** WORK TO BE COMPLETED **
Repeat the stretch of entries below from the line with "rG reads. Closed." through the line with "6. Deadlock at". Include both ends and add nothing.

** Data items **
☆ ☆ ☆ ☆ ☆

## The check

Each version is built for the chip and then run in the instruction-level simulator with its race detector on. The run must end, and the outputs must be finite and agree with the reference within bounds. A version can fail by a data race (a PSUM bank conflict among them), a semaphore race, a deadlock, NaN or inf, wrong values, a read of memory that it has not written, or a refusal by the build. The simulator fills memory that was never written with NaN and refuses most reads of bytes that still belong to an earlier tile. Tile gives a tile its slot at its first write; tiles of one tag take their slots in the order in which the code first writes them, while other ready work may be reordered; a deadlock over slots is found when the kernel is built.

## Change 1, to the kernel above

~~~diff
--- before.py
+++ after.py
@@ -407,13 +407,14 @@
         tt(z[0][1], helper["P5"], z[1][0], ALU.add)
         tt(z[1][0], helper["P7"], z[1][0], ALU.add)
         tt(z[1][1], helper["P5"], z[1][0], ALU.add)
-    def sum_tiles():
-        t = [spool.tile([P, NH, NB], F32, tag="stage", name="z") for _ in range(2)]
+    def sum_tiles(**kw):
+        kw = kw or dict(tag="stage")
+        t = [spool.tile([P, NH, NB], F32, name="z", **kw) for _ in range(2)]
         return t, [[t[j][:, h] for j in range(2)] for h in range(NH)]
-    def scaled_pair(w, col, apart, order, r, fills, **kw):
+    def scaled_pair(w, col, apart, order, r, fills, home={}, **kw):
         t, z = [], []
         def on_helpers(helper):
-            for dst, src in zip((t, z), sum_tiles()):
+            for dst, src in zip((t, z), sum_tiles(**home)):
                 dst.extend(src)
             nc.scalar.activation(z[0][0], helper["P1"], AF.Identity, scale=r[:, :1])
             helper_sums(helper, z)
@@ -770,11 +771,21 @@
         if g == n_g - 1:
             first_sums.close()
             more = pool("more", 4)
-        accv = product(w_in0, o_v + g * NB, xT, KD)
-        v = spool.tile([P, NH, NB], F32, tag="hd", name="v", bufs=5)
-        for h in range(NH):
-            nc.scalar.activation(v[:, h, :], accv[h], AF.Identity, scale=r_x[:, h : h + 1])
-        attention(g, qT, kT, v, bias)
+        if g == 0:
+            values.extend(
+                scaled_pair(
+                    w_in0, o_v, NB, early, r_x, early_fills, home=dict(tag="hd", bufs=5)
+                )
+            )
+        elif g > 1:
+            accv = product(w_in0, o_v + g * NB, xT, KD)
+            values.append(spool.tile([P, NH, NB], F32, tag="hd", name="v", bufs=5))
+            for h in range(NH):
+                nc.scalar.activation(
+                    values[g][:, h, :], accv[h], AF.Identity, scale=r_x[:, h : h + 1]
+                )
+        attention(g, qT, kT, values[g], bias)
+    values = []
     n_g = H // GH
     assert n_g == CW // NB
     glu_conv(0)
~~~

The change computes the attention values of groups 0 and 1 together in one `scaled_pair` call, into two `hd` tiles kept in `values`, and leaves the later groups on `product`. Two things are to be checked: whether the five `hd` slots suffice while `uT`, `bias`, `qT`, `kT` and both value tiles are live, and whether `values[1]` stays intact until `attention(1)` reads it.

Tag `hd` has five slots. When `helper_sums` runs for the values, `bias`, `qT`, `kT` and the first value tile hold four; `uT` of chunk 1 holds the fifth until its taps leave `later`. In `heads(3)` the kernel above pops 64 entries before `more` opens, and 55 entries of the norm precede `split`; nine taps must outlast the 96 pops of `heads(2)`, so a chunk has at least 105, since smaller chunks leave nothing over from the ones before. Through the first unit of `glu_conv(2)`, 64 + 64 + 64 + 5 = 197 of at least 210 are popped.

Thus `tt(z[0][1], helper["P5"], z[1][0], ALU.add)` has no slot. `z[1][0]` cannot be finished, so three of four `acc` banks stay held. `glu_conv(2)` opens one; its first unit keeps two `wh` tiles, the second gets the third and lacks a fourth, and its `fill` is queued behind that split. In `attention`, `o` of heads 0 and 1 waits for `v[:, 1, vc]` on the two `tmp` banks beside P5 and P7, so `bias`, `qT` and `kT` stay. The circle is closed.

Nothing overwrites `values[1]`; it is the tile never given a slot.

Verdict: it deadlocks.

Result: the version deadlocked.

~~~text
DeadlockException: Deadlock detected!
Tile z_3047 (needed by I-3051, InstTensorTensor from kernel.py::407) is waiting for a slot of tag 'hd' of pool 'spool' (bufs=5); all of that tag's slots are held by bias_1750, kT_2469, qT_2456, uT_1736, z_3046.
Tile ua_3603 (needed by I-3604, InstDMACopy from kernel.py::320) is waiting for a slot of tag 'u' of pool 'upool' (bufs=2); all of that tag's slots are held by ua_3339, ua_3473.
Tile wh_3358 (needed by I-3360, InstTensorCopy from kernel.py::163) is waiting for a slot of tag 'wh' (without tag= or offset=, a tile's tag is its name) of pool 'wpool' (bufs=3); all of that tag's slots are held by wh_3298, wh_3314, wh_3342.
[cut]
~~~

☆ ☆ ☆ ☆ ☆

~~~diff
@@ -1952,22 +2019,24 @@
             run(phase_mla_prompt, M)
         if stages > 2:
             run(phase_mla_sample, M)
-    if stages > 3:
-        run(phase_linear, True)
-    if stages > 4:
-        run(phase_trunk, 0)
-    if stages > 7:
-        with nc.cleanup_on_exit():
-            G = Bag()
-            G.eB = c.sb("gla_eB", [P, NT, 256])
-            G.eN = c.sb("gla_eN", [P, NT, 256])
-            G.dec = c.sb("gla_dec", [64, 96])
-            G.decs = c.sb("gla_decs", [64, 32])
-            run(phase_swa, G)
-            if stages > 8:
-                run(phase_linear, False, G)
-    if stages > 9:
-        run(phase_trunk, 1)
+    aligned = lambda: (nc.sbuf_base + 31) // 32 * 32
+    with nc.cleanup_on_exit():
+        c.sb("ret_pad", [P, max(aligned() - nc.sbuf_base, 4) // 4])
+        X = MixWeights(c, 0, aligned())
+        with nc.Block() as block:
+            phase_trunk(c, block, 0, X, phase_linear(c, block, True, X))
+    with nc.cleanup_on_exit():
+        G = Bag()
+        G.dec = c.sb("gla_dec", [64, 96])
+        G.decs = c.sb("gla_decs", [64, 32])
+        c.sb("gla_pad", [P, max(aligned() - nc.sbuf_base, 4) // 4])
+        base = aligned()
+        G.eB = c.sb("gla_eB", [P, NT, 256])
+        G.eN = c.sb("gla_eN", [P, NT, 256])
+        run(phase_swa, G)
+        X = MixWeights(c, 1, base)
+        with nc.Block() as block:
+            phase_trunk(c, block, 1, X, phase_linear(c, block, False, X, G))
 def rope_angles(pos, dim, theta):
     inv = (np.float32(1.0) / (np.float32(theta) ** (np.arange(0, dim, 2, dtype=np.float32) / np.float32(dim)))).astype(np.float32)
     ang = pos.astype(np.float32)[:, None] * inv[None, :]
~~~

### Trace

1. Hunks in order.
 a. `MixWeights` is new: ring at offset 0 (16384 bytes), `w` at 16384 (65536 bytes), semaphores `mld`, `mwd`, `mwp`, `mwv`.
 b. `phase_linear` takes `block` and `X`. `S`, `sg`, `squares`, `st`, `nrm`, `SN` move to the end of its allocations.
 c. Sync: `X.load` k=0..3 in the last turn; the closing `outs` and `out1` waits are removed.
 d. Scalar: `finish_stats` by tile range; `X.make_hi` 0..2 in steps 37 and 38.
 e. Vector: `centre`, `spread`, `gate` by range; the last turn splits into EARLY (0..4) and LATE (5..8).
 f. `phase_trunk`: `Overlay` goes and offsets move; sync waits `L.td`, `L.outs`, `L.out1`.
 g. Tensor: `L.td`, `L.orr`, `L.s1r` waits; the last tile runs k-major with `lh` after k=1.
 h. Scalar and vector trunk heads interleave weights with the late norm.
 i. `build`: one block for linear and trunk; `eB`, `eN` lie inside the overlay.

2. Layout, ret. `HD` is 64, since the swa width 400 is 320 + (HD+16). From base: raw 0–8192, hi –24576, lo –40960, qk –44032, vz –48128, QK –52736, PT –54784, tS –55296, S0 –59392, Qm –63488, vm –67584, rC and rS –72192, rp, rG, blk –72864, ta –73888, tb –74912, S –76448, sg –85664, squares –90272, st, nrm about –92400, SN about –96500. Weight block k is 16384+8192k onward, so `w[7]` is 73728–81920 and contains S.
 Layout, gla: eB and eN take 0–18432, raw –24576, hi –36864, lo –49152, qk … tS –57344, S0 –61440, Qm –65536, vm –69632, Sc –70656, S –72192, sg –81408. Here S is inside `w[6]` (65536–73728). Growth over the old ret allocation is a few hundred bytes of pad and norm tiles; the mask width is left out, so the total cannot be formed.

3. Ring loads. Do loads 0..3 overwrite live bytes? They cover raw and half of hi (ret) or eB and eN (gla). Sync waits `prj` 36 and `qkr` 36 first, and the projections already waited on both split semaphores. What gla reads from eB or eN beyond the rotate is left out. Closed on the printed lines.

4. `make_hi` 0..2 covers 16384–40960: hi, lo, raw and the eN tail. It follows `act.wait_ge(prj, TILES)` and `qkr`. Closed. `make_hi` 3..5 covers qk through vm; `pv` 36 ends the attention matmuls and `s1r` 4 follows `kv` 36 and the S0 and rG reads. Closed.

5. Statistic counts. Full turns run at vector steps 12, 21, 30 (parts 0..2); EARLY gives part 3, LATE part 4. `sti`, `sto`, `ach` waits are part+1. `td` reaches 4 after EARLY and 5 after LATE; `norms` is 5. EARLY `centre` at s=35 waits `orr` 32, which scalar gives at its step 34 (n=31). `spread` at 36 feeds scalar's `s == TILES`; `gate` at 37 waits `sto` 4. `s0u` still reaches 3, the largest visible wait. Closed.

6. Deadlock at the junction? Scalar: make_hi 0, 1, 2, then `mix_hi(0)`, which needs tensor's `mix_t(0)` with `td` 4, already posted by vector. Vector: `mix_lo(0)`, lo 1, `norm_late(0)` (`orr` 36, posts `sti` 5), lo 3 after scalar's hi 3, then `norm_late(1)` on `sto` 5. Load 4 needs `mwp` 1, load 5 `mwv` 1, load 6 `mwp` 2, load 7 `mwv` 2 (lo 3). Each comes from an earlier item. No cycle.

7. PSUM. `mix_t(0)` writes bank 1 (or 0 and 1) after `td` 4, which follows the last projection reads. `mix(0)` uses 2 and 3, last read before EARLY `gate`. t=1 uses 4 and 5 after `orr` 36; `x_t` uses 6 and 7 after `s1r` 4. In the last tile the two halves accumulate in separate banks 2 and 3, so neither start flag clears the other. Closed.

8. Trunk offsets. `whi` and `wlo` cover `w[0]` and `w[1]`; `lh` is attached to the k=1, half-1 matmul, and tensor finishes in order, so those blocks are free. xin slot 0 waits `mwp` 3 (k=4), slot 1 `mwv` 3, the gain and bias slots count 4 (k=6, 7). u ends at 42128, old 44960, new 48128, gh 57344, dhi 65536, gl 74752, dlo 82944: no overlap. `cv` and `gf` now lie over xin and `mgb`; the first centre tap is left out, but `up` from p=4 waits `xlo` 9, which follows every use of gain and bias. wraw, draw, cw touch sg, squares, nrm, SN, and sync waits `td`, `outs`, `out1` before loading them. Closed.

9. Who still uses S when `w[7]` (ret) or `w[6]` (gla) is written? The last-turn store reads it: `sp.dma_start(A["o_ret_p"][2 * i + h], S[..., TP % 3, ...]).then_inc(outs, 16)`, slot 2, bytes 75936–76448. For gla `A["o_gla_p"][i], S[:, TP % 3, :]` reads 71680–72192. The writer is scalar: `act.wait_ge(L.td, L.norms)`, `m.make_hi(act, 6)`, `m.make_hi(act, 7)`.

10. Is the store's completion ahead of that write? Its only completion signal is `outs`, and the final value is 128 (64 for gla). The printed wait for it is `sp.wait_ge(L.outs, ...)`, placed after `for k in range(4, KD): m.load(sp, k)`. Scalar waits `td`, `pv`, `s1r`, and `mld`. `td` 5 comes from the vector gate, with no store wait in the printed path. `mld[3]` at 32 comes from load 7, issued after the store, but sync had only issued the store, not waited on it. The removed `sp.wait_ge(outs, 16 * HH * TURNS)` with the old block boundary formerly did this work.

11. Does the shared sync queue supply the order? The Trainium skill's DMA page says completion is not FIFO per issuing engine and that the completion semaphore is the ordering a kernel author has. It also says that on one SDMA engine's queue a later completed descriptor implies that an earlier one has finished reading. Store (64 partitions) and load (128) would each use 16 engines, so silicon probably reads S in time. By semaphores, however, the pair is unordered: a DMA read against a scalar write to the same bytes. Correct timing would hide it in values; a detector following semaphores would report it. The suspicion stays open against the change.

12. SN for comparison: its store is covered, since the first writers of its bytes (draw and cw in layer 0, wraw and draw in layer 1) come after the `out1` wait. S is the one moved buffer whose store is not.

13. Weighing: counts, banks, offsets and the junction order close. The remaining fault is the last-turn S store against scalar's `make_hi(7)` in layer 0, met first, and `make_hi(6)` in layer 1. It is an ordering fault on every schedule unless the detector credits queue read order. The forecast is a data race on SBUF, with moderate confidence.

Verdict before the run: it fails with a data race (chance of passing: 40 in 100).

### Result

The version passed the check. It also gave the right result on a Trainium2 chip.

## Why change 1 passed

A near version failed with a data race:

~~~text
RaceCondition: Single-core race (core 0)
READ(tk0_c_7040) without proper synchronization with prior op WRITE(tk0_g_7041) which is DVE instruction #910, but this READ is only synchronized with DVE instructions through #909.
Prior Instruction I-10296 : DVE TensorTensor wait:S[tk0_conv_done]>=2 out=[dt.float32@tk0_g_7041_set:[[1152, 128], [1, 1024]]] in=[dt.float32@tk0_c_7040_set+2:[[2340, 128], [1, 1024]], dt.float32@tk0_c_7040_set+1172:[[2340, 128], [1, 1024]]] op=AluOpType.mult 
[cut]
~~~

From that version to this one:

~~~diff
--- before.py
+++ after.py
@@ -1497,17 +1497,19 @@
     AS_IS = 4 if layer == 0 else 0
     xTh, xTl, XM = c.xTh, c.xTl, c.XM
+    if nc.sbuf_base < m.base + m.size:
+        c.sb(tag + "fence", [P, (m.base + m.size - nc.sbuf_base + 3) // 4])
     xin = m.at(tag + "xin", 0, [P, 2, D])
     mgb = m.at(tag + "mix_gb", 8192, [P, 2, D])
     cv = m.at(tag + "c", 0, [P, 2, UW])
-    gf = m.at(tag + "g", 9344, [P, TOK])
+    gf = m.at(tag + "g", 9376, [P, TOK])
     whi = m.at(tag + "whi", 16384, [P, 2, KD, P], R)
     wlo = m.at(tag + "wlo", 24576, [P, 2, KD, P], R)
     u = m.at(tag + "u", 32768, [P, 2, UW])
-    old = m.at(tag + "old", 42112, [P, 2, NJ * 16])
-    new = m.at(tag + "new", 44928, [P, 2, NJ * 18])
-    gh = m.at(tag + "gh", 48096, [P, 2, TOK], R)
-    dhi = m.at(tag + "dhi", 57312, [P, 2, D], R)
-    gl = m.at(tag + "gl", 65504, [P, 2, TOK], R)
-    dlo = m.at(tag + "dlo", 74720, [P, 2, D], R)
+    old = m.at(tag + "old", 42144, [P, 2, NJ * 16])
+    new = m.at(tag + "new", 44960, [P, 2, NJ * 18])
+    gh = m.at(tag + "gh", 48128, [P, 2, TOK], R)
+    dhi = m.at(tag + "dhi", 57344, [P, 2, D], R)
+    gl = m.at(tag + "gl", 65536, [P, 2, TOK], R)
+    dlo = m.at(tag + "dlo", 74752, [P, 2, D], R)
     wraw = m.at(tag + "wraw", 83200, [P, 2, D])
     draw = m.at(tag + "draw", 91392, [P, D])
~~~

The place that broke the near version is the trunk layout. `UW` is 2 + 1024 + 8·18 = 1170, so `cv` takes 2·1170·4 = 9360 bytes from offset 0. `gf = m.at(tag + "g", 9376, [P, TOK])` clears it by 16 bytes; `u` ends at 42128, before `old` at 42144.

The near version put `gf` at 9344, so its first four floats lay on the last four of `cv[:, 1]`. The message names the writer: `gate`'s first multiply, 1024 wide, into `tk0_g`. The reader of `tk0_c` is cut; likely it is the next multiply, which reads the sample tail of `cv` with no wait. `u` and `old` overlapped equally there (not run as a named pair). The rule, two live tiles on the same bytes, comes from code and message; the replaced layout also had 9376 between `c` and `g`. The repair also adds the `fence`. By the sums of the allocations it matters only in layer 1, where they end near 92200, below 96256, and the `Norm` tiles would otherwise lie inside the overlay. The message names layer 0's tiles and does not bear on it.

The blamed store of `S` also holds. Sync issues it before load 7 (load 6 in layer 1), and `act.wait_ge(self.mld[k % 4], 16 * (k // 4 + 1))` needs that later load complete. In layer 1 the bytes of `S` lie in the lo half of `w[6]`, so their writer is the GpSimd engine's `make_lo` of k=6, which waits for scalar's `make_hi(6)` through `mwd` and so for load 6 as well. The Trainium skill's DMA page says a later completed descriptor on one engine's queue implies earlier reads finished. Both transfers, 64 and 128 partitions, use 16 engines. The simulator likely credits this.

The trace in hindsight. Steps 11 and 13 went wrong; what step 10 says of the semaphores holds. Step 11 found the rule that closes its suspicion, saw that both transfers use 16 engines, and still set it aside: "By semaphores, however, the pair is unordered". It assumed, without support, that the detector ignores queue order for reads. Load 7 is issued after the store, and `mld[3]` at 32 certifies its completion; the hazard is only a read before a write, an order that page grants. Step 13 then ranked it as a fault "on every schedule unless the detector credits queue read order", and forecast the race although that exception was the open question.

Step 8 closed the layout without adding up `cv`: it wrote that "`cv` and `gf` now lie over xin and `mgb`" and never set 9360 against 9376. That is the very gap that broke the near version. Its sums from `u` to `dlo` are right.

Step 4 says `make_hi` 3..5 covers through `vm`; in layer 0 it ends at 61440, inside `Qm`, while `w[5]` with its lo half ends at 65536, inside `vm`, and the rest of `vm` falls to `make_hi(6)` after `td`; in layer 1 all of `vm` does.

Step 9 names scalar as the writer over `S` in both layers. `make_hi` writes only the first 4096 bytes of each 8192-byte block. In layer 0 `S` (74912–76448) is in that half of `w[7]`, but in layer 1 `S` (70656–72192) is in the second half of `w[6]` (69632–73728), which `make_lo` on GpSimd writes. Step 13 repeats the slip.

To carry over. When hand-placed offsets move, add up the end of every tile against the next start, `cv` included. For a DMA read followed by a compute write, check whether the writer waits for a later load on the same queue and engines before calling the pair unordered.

☆ ☆ ☆ ☆ ☆

** ANSWER SPACE **
4. `make_hi` 0..2 covers 16384–40960: hi, lo, raw and the eN tail. It follows `act.wait_ge(prj, TILES)` and `qkr`. Closed. `make_hi` 3..5 covers qk through vm; `pv` 36 ends the attention matmuls and `s1r` 4 follows `kv` 36 and the S0 and rG reads. Closed.

5. Statistic counts. Full turns run at vector steps 12, 21, 30 (parts 0..2); EARLY gives part 3, LATE part 4. `sti`, `sto`, `ach` waits are part+1. `td` reaches 4 after EARLY and 5 after LATE; `norms` is 5. EARLY `centre` at s=35 waits `orr` 32, which scalar gives at its step 34 (n=31). `spread` at 36 feeds scalar's `s == TILES`; `gate` at 37 waits `sto` 4. `s0u` still reaches 3, the largest visible wait. Closed.

6. Deadlock at the junction? Scalar: make_hi 0, 1, 2, then `mix_hi(0)`, which needs tensor's `mix_t(0)` with `td` 4, already posted by vector. Vector: `mix_lo(0)`, lo 1, `norm_late(0)` (`orr` 36, posts `sti` 5), lo 3 after scalar's hi 3, then `norm_late(1)` on `sto` 5. Load 4 needs `mwp` 1, load 5 `mwv` 1, load 6 `mwp` 2, load 7 `mwv` 2 (lo 3). Each comes from an earlier item. No cycle.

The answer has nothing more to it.